WORK TO COMPLETE:
Your task is to copy the lines of the data below from the line holding "precedes turn 7." through the line holding "wait is added.", inclusive, exactly and with nothing added.

☆ ☆ ☆ ☆ ☆

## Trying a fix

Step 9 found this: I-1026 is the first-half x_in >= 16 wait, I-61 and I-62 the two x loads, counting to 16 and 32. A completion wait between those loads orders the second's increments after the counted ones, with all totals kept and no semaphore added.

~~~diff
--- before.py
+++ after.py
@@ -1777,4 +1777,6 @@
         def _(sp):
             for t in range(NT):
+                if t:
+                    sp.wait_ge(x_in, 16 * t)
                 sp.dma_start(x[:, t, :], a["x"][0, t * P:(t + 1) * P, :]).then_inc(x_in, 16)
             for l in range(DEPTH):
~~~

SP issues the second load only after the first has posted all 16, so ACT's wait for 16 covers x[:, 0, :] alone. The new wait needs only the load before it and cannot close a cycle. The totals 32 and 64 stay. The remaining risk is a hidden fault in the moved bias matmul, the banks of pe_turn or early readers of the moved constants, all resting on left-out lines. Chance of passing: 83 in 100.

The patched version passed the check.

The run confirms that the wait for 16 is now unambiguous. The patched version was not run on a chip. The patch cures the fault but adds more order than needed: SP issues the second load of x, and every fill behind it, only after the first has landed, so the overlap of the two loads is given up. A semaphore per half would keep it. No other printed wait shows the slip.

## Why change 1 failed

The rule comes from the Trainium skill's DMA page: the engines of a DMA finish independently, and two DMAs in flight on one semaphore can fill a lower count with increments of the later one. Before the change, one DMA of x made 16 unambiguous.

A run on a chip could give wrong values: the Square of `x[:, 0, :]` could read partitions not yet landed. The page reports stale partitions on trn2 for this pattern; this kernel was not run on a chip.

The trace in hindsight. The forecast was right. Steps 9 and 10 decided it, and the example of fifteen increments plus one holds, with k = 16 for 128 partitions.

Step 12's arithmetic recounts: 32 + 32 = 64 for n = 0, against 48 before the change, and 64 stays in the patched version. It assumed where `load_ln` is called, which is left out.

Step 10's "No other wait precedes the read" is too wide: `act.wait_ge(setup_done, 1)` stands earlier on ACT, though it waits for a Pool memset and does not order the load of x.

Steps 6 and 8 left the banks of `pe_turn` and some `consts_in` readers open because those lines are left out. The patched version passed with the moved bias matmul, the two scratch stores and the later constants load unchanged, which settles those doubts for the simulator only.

☆ ☆ ☆ ☆ ☆

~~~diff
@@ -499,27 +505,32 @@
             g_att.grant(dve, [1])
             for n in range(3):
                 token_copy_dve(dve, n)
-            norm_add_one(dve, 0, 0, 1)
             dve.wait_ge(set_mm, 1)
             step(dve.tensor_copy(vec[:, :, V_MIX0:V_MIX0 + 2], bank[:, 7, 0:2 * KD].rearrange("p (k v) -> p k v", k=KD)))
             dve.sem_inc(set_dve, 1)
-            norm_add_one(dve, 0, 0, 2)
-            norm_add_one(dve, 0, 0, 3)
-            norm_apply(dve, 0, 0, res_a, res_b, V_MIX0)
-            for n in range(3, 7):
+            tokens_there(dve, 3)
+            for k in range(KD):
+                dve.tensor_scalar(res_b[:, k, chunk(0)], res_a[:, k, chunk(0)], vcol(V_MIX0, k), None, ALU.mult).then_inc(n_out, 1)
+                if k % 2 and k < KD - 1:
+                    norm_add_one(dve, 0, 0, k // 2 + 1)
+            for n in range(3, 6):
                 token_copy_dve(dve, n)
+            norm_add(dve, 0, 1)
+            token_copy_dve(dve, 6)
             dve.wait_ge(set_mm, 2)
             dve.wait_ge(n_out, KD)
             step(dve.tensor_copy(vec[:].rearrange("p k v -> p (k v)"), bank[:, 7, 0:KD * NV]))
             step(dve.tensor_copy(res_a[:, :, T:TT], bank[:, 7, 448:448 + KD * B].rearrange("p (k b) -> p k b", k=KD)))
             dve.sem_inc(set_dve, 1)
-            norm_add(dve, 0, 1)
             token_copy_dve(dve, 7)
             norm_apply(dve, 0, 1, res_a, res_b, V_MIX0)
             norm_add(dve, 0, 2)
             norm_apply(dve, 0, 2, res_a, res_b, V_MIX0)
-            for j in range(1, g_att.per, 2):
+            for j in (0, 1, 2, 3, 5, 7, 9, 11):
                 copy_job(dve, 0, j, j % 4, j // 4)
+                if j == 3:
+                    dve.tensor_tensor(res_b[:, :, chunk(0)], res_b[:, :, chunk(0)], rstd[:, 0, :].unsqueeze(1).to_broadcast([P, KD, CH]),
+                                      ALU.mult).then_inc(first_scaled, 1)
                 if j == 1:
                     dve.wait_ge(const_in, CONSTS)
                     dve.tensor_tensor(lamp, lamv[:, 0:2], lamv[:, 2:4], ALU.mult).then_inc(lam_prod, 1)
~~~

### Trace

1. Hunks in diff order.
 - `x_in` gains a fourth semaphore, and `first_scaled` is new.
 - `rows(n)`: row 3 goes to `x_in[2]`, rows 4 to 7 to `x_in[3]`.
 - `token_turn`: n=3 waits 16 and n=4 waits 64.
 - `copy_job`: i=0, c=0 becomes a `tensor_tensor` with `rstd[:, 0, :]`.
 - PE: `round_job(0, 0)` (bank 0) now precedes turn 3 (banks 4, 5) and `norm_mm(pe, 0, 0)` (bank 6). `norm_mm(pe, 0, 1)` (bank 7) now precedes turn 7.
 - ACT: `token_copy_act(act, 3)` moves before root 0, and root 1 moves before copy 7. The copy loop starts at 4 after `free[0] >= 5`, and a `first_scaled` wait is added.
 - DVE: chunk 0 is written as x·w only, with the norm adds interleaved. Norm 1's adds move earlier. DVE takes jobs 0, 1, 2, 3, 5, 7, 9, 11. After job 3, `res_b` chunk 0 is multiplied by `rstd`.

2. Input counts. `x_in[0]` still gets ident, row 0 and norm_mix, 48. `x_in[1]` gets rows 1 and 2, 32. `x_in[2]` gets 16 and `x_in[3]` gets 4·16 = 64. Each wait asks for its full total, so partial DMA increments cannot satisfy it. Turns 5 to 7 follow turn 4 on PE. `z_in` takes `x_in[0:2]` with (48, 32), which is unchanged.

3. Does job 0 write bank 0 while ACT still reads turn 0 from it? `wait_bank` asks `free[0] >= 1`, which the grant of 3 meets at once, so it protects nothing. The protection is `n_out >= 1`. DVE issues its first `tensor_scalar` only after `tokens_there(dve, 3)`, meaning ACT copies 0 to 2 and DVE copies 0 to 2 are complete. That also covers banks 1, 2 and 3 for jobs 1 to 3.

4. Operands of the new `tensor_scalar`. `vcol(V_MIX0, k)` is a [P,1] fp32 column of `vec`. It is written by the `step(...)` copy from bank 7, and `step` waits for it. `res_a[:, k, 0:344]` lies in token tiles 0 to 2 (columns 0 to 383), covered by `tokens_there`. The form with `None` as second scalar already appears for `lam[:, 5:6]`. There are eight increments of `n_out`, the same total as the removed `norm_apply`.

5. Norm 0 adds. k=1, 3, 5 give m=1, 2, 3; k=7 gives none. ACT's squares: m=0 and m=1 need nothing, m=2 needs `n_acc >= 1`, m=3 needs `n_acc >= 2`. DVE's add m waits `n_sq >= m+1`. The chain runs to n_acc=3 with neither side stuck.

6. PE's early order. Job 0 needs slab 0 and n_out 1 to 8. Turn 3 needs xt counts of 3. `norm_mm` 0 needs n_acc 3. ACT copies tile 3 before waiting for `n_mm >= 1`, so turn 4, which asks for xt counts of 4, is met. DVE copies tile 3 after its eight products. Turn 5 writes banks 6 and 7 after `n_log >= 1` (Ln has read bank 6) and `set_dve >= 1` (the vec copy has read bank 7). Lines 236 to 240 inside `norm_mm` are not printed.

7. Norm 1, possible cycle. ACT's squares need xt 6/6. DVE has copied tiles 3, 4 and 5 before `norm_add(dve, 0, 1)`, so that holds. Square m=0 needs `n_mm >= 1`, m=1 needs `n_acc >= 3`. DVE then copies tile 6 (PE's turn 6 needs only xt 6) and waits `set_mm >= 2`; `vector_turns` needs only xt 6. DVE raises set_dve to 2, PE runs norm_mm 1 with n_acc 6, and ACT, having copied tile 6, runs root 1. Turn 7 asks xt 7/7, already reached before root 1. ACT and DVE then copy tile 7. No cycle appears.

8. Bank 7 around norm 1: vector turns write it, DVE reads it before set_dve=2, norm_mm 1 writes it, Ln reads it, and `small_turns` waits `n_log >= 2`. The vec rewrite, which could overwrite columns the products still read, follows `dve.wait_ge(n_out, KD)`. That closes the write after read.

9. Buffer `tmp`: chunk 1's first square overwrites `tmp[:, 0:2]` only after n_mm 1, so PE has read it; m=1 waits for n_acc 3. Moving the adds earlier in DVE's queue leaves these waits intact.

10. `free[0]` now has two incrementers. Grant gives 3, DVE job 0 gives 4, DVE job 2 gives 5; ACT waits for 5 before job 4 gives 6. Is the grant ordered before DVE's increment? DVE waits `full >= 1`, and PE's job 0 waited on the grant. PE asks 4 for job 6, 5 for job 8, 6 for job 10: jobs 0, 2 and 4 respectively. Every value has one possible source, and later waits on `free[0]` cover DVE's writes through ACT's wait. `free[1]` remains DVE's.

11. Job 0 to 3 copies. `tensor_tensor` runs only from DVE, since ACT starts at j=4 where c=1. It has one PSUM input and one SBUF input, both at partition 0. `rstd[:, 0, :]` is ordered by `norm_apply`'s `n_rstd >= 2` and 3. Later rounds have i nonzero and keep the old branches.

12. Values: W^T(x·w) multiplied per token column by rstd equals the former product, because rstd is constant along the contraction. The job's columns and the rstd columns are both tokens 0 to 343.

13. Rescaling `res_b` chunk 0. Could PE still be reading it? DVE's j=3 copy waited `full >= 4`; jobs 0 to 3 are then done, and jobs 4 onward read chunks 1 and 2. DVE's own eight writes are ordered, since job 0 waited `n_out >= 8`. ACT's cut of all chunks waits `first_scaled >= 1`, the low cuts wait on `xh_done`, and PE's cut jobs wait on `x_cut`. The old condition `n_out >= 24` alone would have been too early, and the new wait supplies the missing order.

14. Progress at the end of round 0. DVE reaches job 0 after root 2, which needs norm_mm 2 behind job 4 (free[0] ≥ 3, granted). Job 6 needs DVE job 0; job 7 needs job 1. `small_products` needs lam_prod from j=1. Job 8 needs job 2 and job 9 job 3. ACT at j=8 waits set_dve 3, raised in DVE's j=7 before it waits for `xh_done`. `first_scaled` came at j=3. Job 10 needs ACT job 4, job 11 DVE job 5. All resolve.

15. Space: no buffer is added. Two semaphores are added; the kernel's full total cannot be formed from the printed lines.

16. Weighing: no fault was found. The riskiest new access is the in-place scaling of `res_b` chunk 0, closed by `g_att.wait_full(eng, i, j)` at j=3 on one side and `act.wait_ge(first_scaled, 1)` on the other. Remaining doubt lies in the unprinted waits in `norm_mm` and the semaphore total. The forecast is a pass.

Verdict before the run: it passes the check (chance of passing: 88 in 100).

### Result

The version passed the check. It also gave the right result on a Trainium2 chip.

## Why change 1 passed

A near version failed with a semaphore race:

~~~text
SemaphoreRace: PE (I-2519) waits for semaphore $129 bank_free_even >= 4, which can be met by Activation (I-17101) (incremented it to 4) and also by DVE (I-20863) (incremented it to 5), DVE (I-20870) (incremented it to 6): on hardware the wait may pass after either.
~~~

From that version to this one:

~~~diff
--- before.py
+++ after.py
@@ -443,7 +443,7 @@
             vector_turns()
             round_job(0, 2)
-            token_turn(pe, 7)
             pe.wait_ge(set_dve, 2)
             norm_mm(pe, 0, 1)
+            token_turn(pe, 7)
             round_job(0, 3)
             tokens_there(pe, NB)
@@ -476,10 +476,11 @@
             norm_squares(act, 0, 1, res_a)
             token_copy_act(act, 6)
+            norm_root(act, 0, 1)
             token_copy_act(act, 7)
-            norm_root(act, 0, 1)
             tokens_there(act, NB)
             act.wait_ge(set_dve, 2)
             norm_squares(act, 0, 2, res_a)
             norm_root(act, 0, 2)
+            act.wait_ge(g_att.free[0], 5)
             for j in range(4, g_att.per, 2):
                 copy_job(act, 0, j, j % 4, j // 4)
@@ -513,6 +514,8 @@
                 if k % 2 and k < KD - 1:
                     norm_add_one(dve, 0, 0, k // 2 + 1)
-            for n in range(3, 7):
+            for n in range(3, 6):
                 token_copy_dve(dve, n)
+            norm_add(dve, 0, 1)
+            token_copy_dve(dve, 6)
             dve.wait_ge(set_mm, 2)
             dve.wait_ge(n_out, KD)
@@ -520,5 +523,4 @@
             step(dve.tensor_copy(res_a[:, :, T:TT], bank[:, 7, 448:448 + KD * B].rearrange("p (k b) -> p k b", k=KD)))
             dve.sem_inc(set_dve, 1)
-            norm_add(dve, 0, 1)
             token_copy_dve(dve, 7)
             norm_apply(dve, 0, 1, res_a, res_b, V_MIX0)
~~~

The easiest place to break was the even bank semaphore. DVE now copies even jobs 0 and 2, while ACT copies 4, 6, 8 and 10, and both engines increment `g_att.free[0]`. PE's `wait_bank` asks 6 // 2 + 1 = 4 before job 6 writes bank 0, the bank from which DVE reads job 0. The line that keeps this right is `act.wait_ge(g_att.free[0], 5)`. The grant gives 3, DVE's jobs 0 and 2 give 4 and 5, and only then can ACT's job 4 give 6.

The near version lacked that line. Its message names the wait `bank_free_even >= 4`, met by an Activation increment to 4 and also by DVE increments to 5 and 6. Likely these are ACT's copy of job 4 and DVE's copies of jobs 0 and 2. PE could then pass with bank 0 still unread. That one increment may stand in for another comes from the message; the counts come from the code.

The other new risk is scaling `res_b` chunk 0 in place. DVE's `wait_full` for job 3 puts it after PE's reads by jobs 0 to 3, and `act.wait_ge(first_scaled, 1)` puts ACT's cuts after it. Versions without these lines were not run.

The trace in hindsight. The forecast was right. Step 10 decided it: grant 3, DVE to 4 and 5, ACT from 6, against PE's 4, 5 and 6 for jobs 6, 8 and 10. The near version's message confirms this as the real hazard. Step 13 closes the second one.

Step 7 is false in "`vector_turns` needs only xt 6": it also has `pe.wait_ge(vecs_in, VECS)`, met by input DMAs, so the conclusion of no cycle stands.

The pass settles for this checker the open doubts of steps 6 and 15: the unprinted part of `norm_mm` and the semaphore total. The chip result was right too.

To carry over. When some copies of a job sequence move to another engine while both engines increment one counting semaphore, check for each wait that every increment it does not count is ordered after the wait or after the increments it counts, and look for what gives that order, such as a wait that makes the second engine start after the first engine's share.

☆ ☆ ☆ ☆ ☆

COMPLETED EXERCISE:
 - PE: `round_job(0, 0)` (bank 0) now precedes turn 3 (banks 4, 5) and `norm_mm(pe, 0, 0)` (bank 6). `norm_mm(pe, 0, 1)` (bank 7) now precedes turn 7.
 - ACT: `token_copy_act(act, 3)` moves before root 0, and root 1 moves before copy 7. The copy loop starts at 4 after `free[0] >= 5`, and a `first_scaled` wait is added.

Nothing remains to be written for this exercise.